WHAT NEEDS TO BE DONE
Go through the listing and pick out each line with the word "lines" in it.

RECORDS FOR THIS TASK

□ □ □

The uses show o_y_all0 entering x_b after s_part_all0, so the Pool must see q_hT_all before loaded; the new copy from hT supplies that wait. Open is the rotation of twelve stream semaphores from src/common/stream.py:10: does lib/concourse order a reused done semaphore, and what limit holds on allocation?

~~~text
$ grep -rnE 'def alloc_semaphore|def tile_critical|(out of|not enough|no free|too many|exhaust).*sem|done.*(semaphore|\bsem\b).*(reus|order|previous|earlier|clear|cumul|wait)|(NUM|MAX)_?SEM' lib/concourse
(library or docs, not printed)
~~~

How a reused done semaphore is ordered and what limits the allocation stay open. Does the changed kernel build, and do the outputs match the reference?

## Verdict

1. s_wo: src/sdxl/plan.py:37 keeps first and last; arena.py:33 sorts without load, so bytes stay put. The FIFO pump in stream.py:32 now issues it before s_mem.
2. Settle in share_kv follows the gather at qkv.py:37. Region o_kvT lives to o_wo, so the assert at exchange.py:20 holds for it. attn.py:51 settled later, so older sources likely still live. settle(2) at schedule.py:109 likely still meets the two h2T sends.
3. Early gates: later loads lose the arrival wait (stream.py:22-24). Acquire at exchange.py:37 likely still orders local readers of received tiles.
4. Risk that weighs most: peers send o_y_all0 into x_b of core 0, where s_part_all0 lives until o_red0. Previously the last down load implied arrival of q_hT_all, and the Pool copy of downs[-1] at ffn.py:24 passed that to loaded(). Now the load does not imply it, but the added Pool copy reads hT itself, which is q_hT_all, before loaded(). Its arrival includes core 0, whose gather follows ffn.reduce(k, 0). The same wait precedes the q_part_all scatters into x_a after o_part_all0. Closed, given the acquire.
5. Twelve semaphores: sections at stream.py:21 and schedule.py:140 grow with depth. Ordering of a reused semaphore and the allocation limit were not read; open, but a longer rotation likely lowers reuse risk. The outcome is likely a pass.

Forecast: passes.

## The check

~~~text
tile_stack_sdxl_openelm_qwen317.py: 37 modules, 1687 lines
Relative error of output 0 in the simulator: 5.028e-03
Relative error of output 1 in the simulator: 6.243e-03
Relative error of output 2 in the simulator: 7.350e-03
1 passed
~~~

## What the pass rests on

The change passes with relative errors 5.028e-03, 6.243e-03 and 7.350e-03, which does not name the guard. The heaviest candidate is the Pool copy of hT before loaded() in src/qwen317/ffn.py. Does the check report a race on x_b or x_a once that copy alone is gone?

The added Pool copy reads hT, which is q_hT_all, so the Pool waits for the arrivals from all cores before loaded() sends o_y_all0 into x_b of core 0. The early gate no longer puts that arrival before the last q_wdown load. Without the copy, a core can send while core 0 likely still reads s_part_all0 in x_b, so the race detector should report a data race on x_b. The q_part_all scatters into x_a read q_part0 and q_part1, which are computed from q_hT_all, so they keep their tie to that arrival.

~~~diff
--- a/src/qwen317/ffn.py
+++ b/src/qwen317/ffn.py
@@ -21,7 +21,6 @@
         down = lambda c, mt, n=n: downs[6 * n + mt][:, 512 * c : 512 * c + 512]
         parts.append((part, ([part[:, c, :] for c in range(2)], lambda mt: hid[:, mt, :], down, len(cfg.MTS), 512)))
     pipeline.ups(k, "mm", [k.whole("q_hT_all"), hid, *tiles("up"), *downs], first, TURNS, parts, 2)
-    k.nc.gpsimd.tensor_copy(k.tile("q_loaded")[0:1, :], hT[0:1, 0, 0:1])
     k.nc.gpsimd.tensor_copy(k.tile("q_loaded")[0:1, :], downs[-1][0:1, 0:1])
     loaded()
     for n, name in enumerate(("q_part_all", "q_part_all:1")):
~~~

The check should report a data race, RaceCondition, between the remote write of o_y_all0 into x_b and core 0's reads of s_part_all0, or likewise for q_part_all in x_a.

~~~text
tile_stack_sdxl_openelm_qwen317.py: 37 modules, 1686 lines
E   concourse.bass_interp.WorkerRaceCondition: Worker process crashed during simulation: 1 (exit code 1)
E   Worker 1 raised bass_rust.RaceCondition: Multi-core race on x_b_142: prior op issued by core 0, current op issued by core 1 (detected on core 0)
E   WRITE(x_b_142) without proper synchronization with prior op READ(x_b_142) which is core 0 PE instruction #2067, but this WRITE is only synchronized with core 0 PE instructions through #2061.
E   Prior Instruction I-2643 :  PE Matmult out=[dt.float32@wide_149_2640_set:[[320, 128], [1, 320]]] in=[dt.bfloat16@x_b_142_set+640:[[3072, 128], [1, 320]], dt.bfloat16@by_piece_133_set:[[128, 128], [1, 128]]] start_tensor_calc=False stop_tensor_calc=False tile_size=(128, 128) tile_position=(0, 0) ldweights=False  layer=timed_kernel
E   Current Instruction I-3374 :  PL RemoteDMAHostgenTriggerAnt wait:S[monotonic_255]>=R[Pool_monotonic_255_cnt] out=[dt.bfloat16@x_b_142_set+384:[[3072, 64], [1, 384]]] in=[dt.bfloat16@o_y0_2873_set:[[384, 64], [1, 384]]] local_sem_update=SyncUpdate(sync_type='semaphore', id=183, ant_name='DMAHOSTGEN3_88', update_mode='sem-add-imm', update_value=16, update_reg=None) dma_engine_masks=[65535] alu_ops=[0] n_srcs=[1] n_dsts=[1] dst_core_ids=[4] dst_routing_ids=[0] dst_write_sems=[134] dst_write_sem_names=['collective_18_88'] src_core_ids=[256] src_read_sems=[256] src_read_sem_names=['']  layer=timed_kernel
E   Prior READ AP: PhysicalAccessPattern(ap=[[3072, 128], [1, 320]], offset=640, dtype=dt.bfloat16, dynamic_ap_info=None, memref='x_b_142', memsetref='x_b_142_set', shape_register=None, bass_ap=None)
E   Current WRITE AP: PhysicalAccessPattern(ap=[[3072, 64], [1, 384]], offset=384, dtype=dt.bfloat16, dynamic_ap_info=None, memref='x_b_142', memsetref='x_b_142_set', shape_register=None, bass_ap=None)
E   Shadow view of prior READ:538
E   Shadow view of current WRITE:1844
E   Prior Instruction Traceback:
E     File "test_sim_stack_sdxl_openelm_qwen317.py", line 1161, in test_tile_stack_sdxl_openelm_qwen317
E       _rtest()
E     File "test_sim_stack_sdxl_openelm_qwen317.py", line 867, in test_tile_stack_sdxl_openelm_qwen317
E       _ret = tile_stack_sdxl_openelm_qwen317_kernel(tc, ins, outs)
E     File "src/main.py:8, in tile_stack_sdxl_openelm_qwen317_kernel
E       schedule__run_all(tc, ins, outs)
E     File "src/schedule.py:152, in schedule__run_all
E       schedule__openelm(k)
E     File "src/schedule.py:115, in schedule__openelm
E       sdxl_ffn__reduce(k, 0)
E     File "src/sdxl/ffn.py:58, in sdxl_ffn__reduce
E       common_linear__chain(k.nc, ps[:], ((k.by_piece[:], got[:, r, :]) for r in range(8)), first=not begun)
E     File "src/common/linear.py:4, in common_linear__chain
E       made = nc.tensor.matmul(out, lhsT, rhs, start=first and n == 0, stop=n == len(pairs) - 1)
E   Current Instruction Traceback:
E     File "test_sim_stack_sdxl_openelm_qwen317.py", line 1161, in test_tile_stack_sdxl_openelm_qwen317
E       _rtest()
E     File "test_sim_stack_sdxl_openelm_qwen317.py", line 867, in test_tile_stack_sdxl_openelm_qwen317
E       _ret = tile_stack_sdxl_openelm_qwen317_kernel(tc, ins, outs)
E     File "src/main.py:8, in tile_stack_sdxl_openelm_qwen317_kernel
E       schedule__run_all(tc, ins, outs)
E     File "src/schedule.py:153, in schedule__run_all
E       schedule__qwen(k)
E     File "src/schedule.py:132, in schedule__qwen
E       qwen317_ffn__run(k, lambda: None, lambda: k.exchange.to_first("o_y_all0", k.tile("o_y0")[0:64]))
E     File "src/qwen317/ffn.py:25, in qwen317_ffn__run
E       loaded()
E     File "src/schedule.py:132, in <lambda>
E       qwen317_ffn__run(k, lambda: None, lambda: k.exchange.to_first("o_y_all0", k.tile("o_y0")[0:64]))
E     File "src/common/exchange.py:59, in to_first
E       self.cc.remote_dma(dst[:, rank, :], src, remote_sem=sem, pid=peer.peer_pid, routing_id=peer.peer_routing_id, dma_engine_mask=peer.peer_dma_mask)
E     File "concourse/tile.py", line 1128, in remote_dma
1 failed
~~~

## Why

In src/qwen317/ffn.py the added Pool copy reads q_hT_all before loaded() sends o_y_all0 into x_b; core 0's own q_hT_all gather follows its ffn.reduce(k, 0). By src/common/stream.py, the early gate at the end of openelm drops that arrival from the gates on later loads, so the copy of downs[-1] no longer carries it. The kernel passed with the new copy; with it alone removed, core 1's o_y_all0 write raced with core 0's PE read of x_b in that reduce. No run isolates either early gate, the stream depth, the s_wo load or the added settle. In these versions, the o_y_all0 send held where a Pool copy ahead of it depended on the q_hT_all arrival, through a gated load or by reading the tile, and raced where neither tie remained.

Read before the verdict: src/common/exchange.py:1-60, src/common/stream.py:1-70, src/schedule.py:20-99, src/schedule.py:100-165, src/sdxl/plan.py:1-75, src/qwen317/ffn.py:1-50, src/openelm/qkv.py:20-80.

□ □ □

TASK ANSWER
tile_stack_sdxl_openelm_qwen317.py: 37 modules, 1687 lines
tile_stack_sdxl_openelm_qwen317.py: 37 modules, 1686 lines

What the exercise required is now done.